- **REQUIREMENT**
Of the entries below, return only those lines from the line with "act.wait_ge(xT_ready, a + 1)" to the line with "act.wait_ge(f_rstd, 1)", exactly, both included.

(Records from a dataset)
- - -

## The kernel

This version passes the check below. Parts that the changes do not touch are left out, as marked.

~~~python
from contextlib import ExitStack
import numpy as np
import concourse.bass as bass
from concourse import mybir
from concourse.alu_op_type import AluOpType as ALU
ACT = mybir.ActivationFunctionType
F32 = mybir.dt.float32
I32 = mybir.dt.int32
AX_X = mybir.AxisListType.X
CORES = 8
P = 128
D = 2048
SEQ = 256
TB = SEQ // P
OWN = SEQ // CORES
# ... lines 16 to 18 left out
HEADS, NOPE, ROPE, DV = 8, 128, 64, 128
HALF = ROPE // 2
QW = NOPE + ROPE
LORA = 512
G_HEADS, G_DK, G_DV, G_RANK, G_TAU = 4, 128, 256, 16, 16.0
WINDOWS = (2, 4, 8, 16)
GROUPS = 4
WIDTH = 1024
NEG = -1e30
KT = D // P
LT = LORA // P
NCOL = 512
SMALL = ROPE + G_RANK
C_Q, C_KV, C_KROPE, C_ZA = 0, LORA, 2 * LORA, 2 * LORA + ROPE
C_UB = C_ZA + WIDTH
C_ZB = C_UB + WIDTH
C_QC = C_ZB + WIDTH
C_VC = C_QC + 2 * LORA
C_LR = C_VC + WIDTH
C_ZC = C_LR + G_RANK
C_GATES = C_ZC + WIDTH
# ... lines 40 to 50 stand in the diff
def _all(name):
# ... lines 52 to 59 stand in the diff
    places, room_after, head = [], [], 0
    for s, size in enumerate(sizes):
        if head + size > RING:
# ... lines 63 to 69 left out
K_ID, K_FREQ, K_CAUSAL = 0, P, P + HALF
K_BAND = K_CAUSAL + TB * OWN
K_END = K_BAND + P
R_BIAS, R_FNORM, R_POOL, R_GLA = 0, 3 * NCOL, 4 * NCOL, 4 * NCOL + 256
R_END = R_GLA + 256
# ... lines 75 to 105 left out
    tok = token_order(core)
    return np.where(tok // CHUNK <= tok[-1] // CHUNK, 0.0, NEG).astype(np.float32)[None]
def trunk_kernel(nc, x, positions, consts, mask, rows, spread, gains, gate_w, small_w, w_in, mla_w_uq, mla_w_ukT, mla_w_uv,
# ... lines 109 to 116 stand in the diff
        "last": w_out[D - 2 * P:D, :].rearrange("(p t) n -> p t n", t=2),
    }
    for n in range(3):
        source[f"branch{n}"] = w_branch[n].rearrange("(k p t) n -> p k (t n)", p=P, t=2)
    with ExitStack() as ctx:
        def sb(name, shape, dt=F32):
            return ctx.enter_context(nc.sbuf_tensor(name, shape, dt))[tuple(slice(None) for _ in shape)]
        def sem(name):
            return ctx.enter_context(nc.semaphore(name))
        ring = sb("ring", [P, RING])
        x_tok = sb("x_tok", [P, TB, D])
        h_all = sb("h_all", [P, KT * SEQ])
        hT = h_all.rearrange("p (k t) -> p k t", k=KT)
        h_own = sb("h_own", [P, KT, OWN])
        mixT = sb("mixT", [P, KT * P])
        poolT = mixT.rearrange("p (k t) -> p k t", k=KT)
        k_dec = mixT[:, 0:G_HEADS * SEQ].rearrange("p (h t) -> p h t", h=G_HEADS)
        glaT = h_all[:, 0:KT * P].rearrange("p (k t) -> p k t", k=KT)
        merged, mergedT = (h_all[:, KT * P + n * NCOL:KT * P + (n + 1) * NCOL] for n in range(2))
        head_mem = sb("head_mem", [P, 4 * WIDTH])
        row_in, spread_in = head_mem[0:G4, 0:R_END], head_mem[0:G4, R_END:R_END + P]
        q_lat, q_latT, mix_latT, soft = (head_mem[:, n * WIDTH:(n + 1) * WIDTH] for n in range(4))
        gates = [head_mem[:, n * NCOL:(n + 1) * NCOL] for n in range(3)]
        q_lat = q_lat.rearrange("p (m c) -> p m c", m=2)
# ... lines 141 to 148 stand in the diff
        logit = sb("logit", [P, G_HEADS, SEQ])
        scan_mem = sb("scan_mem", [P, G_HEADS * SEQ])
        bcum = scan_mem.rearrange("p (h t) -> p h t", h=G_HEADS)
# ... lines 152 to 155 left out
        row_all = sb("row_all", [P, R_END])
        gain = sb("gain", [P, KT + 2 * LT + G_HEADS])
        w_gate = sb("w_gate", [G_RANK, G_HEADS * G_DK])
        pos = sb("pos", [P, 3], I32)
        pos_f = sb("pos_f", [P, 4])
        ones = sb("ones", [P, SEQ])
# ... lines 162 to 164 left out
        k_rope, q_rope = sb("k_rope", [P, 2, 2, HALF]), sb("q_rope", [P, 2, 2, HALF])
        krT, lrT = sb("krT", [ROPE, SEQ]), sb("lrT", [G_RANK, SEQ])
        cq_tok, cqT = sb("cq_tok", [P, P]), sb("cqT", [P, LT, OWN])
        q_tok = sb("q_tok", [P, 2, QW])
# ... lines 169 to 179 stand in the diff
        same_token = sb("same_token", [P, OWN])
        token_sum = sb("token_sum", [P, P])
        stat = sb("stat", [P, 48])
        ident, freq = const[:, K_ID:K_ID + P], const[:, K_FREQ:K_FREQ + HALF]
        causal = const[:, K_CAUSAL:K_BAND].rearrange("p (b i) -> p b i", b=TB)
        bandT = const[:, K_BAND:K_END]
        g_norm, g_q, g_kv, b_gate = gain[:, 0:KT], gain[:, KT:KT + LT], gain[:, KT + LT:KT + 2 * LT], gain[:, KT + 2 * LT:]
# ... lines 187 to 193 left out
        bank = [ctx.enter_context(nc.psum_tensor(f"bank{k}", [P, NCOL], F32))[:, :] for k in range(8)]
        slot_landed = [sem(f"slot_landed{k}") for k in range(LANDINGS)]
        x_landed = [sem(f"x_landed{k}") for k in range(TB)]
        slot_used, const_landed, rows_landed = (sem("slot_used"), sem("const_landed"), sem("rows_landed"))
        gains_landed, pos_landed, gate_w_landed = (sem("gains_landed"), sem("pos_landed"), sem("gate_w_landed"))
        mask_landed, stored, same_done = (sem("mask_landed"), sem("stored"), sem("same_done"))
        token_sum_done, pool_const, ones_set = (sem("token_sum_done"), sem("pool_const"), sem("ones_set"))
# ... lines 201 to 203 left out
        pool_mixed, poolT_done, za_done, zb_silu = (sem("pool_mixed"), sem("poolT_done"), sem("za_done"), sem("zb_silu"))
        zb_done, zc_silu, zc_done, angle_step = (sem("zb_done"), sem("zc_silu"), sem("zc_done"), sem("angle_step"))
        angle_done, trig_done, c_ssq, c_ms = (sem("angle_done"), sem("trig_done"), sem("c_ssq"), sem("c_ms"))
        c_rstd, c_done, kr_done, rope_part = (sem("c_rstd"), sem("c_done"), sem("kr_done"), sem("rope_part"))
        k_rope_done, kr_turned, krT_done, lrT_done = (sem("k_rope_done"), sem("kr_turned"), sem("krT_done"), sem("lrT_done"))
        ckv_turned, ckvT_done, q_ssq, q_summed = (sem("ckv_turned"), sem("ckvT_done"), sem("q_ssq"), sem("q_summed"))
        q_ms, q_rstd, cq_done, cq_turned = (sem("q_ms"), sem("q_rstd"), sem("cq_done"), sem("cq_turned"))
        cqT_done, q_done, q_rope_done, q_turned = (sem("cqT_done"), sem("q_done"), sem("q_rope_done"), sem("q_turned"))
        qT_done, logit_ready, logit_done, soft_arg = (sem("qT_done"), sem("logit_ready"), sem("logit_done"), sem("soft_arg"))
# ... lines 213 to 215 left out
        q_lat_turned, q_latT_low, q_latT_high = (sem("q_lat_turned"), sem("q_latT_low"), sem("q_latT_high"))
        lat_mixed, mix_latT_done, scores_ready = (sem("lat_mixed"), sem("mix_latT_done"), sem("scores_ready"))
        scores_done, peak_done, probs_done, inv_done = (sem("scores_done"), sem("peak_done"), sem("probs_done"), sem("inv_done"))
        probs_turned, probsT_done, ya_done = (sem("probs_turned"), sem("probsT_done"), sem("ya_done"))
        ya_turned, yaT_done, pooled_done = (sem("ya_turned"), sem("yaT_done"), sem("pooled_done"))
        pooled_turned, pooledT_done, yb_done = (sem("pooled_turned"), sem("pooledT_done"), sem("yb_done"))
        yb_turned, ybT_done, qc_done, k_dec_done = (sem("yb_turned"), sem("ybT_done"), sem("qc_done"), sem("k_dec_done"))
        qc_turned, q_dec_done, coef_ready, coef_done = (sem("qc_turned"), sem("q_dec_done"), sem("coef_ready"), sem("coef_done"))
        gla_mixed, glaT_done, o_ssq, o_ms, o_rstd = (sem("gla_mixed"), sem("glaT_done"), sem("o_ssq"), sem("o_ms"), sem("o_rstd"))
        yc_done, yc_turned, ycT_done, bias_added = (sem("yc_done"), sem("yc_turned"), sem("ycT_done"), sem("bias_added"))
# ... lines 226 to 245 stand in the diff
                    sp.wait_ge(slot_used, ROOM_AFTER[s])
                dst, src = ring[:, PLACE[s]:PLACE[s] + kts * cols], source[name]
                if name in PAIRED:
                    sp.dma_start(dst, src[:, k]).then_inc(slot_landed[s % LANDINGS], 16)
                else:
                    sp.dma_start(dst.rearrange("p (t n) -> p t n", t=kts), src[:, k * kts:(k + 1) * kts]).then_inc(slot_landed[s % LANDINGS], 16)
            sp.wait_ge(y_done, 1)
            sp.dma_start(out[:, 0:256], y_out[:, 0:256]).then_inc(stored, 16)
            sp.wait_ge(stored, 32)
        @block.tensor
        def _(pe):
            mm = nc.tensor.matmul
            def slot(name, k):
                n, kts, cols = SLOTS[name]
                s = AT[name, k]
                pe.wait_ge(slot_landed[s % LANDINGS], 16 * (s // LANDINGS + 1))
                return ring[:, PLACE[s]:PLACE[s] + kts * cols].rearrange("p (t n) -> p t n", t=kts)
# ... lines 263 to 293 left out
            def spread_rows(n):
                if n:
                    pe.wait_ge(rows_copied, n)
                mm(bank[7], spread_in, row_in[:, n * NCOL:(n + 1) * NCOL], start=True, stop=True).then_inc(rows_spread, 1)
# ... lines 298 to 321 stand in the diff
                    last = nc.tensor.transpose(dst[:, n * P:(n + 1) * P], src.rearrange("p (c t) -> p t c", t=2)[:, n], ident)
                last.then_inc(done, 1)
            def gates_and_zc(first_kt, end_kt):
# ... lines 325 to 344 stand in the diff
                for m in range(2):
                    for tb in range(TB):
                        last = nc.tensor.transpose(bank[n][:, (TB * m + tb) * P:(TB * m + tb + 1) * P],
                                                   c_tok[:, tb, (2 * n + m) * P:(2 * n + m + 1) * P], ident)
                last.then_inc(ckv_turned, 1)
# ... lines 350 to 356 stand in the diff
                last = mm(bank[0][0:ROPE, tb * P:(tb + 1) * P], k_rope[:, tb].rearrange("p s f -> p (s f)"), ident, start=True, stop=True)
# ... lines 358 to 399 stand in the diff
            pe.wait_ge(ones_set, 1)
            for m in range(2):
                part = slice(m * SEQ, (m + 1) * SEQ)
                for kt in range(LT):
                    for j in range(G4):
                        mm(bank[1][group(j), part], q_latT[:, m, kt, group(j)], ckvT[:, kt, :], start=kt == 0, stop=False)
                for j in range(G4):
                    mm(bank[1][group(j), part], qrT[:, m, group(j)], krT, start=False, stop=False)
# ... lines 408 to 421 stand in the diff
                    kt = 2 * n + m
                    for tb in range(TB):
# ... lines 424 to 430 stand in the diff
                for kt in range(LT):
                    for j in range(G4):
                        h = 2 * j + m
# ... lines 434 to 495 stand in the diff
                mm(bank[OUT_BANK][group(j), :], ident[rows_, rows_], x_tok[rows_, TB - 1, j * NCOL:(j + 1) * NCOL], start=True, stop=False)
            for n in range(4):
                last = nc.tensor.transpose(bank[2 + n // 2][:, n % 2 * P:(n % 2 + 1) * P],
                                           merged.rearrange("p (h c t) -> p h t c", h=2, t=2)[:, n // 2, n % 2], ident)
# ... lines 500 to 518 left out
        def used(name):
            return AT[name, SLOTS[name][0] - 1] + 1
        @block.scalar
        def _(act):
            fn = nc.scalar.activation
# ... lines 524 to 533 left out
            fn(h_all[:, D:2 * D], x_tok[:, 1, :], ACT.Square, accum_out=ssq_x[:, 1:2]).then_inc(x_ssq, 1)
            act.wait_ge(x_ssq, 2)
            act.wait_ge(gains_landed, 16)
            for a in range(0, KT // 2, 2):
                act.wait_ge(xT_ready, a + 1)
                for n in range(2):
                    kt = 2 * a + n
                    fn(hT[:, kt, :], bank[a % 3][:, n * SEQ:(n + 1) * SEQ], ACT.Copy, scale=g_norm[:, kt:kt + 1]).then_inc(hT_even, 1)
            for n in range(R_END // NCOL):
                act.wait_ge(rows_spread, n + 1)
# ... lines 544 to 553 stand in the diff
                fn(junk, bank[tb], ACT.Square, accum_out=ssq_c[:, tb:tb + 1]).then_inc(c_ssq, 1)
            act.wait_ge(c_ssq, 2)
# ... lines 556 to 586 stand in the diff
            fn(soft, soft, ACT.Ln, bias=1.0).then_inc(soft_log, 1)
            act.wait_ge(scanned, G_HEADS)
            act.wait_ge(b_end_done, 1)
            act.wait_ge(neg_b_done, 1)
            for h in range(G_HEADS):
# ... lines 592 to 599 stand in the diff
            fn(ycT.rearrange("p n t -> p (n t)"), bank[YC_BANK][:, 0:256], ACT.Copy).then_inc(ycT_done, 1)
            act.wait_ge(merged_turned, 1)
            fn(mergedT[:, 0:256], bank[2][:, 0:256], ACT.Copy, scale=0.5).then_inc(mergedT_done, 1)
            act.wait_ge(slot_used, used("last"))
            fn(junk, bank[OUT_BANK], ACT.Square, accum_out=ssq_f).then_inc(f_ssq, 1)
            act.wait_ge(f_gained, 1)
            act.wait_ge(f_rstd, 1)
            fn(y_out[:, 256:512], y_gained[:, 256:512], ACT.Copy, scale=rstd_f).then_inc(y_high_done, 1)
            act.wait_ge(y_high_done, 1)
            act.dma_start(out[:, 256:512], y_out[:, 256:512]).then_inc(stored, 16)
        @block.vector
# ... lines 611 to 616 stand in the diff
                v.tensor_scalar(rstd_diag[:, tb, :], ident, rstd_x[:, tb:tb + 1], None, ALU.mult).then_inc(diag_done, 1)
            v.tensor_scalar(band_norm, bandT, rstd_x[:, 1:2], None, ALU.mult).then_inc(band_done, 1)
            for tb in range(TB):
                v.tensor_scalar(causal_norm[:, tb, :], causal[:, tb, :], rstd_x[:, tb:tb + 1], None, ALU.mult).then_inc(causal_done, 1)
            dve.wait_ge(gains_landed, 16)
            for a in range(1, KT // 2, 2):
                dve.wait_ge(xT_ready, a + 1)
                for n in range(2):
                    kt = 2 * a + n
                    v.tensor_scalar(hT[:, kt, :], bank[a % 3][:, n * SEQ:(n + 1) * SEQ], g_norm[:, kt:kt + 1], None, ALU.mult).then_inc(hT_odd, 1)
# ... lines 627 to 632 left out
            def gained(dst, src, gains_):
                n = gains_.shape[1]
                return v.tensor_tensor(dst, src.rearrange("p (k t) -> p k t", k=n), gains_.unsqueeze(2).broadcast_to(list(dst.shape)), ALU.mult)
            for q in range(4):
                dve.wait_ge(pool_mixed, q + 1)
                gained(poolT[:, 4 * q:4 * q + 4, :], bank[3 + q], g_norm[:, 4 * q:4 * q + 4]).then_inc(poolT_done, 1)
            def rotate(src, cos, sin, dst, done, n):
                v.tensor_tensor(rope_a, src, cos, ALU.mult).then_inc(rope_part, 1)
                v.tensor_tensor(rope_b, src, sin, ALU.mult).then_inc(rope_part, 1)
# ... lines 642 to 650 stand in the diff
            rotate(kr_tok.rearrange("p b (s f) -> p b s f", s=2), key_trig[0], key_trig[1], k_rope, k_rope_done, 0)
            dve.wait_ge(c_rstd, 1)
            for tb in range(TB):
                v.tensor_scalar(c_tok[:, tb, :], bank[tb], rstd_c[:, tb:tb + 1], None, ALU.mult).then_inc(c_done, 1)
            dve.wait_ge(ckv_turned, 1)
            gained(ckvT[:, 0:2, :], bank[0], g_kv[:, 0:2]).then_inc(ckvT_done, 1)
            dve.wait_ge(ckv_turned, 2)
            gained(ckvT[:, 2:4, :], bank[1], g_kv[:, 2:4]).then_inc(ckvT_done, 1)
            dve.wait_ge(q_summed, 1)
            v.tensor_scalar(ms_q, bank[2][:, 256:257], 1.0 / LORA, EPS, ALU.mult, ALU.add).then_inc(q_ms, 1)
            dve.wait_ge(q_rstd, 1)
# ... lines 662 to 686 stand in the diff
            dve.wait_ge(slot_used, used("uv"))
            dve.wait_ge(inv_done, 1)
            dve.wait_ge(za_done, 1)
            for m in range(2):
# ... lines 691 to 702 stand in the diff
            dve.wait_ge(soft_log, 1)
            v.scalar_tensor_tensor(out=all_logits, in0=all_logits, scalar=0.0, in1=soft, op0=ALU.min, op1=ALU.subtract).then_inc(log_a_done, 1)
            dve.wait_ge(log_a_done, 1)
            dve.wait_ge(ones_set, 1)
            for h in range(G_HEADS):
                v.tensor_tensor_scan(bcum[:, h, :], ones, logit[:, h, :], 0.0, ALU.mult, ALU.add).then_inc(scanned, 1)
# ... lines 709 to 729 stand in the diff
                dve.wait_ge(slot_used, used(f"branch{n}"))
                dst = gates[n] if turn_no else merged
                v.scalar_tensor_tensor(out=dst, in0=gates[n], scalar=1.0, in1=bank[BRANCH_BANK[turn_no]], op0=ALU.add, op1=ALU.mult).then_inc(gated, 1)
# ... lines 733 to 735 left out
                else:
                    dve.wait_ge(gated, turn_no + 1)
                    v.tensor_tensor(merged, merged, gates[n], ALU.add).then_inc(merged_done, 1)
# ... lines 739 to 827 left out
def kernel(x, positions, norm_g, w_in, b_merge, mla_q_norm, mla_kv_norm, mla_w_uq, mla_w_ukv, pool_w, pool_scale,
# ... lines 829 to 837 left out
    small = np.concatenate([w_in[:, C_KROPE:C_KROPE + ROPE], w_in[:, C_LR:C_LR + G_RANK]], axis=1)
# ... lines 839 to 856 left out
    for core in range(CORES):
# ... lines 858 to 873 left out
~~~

- - -

- **RESPONSE AREA**
                act.wait_ge(xT_ready, a + 1)
                for n in range(2):
                    kt = 2 * a + n
                    fn(hT[:, kt, :], bank[a % 3][:, n * SEQ:(n + 1) * SEQ], ACT.Copy, scale=g_norm[:, kt:kt + 1]).then_inc(hT_even, 1)
            for n in range(R_END // NCOL):
                act.wait_ge(rows_spread, n + 1)
# ... lines 544 to 553 stand in the diff
                fn(junk, bank[tb], ACT.Square, accum_out=ssq_c[:, tb:tb + 1]).then_inc(c_ssq, 1)
            act.wait_ge(c_ssq, 2)
# ... lines 556 to 586 stand in the diff
            fn(soft, soft, ACT.Ln, bias=1.0).then_inc(soft_log, 1)
            act.wait_ge(scanned, G_HEADS)
            act.wait_ge(b_end_done, 1)
            act.wait_ge(neg_b_done, 1)
            for h in range(G_HEADS):
# ... lines 592 to 599 stand in the diff
            fn(ycT.rearrange("p n t -> p (n t)"), bank[YC_BANK][:, 0:256], ACT.Copy).then_inc(ycT_done, 1)
            act.wait_ge(merged_turned, 1)
            fn(mergedT[:, 0:256], bank[2][:, 0:256], ACT.Copy, scale=0.5).then_inc(mergedT_done, 1)
            act.wait_ge(slot_used, used("last"))
            fn(junk, bank[OUT_BANK], ACT.Square, accum_out=ssq_f).then_inc(f_ssq, 1)
            act.wait_ge(f_gained, 1)
            act.wait_ge(f_rstd, 1)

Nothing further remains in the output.